• _Task objective_
Among the records that follow, find the line with "The changed kernel takes" and the line with "- TensorE sets". Set down those lines and all lines between them exactly, without adding anything.

START Data shown

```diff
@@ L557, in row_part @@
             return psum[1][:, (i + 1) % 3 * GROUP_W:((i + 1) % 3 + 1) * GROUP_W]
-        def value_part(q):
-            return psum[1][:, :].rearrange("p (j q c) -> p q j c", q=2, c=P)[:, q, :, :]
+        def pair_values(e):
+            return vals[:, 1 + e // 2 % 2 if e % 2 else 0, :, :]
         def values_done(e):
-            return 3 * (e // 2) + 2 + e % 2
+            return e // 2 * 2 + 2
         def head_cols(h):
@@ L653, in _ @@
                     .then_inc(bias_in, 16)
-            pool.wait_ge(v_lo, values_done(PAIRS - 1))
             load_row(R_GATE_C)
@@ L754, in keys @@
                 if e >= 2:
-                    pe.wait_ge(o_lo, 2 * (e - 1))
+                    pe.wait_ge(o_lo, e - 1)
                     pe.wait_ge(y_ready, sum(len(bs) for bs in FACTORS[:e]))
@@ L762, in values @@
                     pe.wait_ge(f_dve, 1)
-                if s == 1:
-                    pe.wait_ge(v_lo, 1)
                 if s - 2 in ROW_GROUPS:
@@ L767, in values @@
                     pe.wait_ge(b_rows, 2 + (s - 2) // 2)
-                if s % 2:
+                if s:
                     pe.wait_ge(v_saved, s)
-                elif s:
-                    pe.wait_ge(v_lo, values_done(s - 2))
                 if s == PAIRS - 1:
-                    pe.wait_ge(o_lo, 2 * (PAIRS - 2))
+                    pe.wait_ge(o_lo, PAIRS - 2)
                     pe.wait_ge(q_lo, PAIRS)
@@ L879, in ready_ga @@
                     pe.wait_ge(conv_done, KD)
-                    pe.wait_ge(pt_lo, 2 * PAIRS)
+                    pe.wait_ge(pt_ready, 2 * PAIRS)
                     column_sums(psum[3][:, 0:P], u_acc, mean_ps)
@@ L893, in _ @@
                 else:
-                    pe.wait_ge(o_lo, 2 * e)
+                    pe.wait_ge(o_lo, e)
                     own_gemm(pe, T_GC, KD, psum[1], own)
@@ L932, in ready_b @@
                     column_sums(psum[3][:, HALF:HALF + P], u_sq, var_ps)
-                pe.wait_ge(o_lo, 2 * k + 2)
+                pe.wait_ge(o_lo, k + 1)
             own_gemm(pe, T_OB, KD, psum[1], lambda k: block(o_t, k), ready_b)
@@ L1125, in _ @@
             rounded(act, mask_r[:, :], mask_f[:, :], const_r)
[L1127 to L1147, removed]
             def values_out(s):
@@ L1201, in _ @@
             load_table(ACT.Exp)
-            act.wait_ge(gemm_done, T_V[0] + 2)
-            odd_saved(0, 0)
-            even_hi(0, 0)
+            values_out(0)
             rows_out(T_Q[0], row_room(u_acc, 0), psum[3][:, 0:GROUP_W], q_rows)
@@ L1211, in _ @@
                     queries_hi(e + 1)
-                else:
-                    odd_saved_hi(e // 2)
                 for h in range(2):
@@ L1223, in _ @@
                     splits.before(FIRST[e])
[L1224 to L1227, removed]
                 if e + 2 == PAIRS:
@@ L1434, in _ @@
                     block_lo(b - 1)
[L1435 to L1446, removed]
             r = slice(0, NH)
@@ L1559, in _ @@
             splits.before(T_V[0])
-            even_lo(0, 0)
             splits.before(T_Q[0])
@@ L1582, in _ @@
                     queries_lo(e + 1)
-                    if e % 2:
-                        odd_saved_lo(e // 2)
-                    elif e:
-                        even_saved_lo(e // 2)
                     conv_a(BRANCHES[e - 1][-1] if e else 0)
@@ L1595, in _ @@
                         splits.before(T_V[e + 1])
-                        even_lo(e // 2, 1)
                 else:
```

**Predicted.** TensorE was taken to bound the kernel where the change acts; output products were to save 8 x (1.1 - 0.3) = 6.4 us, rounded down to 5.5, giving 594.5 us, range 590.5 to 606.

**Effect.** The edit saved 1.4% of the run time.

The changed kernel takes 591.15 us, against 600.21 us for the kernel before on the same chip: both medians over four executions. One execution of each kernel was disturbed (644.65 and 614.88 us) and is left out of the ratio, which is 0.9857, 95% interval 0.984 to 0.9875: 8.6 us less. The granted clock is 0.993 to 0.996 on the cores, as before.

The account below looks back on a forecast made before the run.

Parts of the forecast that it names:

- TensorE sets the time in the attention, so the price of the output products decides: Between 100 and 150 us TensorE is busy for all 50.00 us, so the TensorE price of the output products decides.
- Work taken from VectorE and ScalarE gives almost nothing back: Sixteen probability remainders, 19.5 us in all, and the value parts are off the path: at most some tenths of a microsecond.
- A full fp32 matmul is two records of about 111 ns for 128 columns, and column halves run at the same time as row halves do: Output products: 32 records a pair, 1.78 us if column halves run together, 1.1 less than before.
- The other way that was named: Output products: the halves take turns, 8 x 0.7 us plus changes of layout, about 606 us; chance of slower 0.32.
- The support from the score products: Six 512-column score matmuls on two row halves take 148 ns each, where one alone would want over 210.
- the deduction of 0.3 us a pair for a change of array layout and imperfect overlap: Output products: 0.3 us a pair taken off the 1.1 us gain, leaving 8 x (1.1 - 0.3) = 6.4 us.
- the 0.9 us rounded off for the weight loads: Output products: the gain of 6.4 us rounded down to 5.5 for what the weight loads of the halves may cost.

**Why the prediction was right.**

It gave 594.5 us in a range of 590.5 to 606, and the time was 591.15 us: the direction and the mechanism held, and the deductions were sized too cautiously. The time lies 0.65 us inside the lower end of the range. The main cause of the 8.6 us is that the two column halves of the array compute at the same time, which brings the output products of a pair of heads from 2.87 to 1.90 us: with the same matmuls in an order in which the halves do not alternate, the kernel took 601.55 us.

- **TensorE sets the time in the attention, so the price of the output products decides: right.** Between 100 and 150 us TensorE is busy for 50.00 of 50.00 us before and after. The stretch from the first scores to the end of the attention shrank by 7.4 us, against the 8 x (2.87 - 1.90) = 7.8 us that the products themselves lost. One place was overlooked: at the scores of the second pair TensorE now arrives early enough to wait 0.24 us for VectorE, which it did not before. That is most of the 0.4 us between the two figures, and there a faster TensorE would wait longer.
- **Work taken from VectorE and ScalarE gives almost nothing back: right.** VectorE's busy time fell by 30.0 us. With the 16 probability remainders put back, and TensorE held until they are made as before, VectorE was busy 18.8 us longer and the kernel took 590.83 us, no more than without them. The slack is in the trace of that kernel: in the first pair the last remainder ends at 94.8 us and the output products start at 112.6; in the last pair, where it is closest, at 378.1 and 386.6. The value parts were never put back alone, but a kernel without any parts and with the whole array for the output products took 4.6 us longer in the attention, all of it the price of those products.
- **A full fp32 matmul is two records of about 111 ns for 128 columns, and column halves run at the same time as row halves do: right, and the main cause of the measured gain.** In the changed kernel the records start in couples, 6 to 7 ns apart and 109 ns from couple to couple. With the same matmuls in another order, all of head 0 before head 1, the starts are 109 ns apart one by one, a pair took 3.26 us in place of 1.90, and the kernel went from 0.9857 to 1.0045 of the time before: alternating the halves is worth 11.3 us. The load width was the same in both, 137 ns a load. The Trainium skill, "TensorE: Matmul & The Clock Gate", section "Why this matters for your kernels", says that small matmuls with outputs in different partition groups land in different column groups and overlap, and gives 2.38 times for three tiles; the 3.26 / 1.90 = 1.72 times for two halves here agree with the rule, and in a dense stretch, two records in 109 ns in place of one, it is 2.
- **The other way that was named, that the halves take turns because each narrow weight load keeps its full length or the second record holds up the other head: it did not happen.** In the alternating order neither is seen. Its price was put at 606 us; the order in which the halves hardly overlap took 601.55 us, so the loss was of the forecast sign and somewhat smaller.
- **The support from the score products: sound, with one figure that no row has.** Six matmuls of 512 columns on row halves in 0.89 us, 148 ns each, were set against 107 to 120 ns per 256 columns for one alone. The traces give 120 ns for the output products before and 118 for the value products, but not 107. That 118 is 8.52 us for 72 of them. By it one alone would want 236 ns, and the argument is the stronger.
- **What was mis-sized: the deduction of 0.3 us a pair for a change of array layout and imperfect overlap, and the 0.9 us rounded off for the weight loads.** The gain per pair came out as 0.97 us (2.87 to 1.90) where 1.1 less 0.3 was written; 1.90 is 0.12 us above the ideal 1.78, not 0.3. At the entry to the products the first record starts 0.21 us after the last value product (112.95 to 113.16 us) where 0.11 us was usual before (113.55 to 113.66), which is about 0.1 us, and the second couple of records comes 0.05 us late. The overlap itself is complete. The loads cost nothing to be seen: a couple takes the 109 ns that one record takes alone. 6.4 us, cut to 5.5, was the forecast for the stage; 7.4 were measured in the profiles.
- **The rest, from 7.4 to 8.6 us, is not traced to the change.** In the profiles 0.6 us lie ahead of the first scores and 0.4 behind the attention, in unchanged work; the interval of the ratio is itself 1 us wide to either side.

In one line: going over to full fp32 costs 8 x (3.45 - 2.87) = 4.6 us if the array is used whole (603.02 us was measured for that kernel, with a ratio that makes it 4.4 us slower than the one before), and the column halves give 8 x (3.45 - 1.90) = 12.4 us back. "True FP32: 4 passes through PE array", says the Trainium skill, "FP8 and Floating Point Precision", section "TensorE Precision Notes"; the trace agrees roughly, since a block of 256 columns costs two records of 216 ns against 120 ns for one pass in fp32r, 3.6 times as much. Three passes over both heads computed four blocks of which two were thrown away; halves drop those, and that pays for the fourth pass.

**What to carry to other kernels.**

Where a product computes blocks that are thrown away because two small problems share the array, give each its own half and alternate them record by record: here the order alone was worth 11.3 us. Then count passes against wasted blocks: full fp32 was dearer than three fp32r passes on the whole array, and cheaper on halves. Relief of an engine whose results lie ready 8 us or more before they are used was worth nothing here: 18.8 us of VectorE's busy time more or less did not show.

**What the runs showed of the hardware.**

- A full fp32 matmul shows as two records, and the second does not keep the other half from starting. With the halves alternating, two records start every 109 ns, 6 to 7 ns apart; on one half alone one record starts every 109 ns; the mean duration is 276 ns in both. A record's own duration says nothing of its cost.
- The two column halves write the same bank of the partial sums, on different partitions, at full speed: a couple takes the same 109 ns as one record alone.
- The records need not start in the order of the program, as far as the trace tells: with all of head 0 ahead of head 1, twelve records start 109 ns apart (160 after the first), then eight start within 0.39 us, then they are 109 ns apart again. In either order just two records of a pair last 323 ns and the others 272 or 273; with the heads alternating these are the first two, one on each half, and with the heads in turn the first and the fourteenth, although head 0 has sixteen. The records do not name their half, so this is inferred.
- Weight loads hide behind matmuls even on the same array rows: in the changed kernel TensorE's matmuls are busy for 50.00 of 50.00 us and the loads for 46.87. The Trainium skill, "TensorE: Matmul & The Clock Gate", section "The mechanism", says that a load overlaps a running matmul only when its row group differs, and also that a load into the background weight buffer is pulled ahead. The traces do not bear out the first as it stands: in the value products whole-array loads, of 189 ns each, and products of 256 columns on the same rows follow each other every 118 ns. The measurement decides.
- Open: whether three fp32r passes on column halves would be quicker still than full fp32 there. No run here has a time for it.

END Data shown

• _Solution to the exercise_
The changed kernel takes 591.15 us, against 600.21 us for the kernel before on the same chip: both medians over four executions. One execution of each kernel was disturbed (644.65 and 614.88 us) and is left out of the ratio, which is 0.9857, 95% interval 0.984 to 0.9875: 8.6 us less. The granted clock is 0.993 to 0.996 on the cores, as before.

The account below looks back on a forecast made before the run.

Parts of the forecast that it names:

- TensorE sets the time in the attention, so the price of the output products decides: Between 100 and 150 us TensorE is busy for all 50.00 us, so the TensorE price of the output products decides.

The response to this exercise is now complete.